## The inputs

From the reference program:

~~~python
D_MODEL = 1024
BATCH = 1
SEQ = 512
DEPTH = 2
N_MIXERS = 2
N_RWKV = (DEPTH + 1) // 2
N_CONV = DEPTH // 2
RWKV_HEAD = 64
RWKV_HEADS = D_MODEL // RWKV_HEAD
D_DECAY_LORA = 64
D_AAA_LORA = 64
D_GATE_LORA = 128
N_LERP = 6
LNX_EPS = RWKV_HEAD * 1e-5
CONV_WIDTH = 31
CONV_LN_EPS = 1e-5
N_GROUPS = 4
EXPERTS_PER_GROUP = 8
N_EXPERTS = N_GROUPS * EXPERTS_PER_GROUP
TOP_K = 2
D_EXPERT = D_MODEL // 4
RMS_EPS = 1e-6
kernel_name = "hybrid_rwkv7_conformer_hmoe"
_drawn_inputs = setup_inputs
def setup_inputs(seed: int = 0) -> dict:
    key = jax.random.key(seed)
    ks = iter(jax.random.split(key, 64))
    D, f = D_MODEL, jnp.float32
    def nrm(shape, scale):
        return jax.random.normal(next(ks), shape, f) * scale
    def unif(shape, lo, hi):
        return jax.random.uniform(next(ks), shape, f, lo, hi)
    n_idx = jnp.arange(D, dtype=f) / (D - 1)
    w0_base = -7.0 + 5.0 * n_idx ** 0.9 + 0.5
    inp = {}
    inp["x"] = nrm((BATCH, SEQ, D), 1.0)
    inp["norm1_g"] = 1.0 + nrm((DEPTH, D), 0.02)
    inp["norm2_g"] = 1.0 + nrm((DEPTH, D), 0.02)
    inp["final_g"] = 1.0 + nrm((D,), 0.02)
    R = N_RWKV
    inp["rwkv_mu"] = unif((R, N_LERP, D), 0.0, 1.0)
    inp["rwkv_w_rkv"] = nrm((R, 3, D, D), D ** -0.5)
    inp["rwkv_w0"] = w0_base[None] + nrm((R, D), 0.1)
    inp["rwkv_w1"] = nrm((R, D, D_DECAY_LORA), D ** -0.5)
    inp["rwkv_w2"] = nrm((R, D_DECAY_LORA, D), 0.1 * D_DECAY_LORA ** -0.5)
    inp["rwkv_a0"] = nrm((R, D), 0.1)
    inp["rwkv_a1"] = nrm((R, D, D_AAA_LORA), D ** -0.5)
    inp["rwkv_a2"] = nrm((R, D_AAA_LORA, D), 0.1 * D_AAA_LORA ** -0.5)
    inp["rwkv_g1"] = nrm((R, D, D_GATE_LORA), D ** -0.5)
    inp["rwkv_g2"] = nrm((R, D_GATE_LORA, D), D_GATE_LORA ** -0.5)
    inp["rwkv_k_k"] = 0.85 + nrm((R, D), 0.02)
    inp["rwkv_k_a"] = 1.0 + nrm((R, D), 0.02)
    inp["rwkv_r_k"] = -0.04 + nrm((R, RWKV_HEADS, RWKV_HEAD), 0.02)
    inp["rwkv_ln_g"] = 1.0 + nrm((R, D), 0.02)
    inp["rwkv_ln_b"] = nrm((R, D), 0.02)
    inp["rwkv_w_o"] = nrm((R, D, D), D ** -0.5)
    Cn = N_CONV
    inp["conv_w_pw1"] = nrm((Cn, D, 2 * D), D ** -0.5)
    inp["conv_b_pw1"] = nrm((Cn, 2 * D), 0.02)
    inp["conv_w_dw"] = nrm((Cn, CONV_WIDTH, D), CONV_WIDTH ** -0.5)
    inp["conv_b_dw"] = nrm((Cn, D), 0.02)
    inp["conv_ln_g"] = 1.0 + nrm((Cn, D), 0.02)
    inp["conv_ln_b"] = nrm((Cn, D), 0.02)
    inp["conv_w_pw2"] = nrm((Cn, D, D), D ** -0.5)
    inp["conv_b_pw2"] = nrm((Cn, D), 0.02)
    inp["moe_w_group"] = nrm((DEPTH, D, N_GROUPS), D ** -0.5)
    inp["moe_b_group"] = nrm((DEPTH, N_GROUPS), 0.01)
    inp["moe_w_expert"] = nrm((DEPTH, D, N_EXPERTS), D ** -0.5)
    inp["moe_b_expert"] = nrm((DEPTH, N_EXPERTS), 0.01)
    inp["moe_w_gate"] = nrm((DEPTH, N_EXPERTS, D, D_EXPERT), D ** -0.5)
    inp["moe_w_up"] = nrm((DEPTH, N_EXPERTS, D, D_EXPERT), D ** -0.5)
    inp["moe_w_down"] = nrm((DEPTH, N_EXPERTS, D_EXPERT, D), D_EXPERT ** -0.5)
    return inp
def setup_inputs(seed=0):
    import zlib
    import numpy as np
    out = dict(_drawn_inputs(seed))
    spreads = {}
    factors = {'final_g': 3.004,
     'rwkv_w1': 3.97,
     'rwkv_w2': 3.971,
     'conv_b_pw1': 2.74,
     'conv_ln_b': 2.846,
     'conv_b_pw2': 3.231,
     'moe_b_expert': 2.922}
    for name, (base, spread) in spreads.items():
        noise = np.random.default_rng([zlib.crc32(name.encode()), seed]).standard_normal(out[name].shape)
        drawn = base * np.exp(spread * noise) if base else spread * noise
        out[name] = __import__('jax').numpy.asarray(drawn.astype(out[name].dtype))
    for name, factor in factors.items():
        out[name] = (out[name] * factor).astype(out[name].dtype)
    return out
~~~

*****

» EXERCISE BRIEF: Type out all of the material again, word for word.

» ANSWER SECTION:
## The inputs

From the reference program:

~~~python
D_MODEL = 1024
BATCH = 1
SEQ = 512
DEPTH = 2
N_MIXERS = 2
N_RWKV = (DEPTH + 1) // 2
N_CONV = DEPTH // 2
RWKV_HEAD = 64
RWKV_HEADS = D_MODEL // RWKV_HEAD
D_DECAY_LORA = 64
D_AAA_LORA = 64
D_GATE_LORA = 128
N_LERP = 6
LNX_EPS = RWKV_HEAD * 1e-5
CONV_WIDTH = 31
CONV_LN_EPS = 1e-5
N_GROUPS = 4
EXPERTS_PER_GROUP = 8
N_EXPERTS = N_GROUPS * EXPERTS_PER_GROUP
TOP_K = 2
D_EXPERT = D_MODEL // 4
RMS_EPS = 1e-6
kernel_name = "hybrid_rwkv7_conformer_hmoe"
_drawn_inputs = setup_inputs
def setup_inputs(seed: int = 0) -> dict:
    key = jax.random.key(seed)
    ks = iter(jax.random.split(key, 64))
    D, f = D_MODEL, jnp.float32
    def nrm(shape, scale):
        return jax.random.normal(next(ks), shape, f) * scale
    def unif(shape, lo, hi):
        return jax.random.uniform(next(ks), shape, f, lo, hi)
    n_idx = jnp.arange(D, dtype=f) / (D - 1)
    w0_base = -7.0 + 5.0 * n_idx ** 0.9 + 0.5
    inp = {}
    inp["x"] = nrm((BATCH, SEQ, D), 1.0)
    inp["norm1_g"] = 1.0 + nrm((DEPTH, D), 0.02)
    inp["norm2_g"] = 1.0 + nrm((DEPTH, D), 0.02)
    inp["final_g"] = 1.0 + nrm((D,), 0.02)
    R = N_RWKV
    inp["rwkv_mu"] = unif((R, N_LERP, D), 0.0, 1.0)
    inp["rwkv_w_rkv"] = nrm((R, 3, D, D), D ** -0.5)
    inp["rwkv_w0"] = w0_base[None] + nrm((R, D), 0.1)
    inp["rwkv_w1"] = nrm((R, D, D_DECAY_LORA), D ** -0.5)
    inp["rwkv_w2"] = nrm((R, D_DECAY_LORA, D), 0.1 * D_DECAY_LORA ** -0.5)
    inp["rwkv_a0"] = nrm((R, D), 0.1)
    inp["rwkv_a1"] = nrm((R, D, D_AAA_LORA), D ** -0.5)
    inp["rwkv_a2"] = nrm((R, D_AAA_LORA, D), 0.1 * D_AAA_LORA ** -0.5)
    inp["rwkv_g1"] = nrm((R, D, D_GATE_LORA), D ** -0.5)
    inp["rwkv_g2"] = nrm((R, D_GATE_LORA, D), D_GATE_LORA ** -0.5)
    inp["rwkv_k_k"] = 0.85 + nrm((R, D), 0.02)
    inp["rwkv_k_a"] = 1.0 + nrm((R, D), 0.02)
    inp["rwkv_r_k"] = -0.04 + nrm((R, RWKV_HEADS, RWKV_HEAD), 0.02)
    inp["rwkv_ln_g"] = 1.0 + nrm((R, D), 0.02)
    inp["rwkv_ln_b"] = nrm((R, D), 0.02)
    inp["rwkv_w_o"] = nrm((R, D, D), D ** -0.5)
    Cn = N_CONV
    inp["conv_w_pw1"] = nrm((Cn, D, 2 * D), D ** -0.5)
    inp["conv_b_pw1"] = nrm((Cn, 2 * D), 0.02)
    inp["conv_w_dw"] = nrm((Cn, CONV_WIDTH, D), CONV_WIDTH ** -0.5)
    inp["conv_b_dw"] = nrm((Cn, D), 0.02)
    inp["conv_ln_g"] = 1.0 + nrm((Cn, D), 0.02)
    inp["conv_ln_b"] = nrm((Cn, D), 0.02)
    inp["conv_w_pw2"] = nrm((Cn, D, D), D ** -0.5)
    inp["conv_b_pw2"] = nrm((Cn, D), 0.02)
    inp["moe_w_group"] = nrm((DEPTH, D, N_GROUPS), D ** -0.5)
    inp["moe_b_group"] = nrm((DEPTH, N_GROUPS), 0.01)
    inp["moe_w_expert"] = nrm((DEPTH, D, N_EXPERTS), D ** -0.5)
    inp["moe_b_expert"] = nrm((DEPTH, N_EXPERTS), 0.01)
    inp["moe_w_gate"] = nrm((DEPTH, N_EXPERTS, D, D_EXPERT), D ** -0.5)
    inp["moe_w_up"] = nrm((DEPTH, N_EXPERTS, D, D_EXPERT), D ** -0.5)
    inp["moe_w_down"] = nrm((DEPTH, N_EXPERTS, D_EXPERT, D), D_EXPERT ** -0.5)
    return inp
def setup_inputs(seed=0):
    import zlib
    import numpy as np
    out = dict(_drawn_inputs(seed))
    spreads = {}
    factors = {'final_g': 3.004,
     'rwkv_w1': 3.97,
     'rwkv_w2': 3.971,
     'conv_b_pw1': 2.74,
     'conv_ln_b': 2.846,
     'conv_b_pw2': 3.231,
     'moe_b_expert': 2.922}
    for name, (base, spread) in spreads.items():
        noise = np.random.default_rng([zlib.crc32(name.encode()), seed]).standard_normal(out[name].shape)
        drawn = base * np.exp(spread * noise) if base else spread * noise
        out[name] = __import__('jax').numpy.asarray(drawn.astype(out[name].dtype))
    for name, factor in factors.items():
        out[name] = (out[name] * factor).astype(out[name].dtype)
    return out
~~~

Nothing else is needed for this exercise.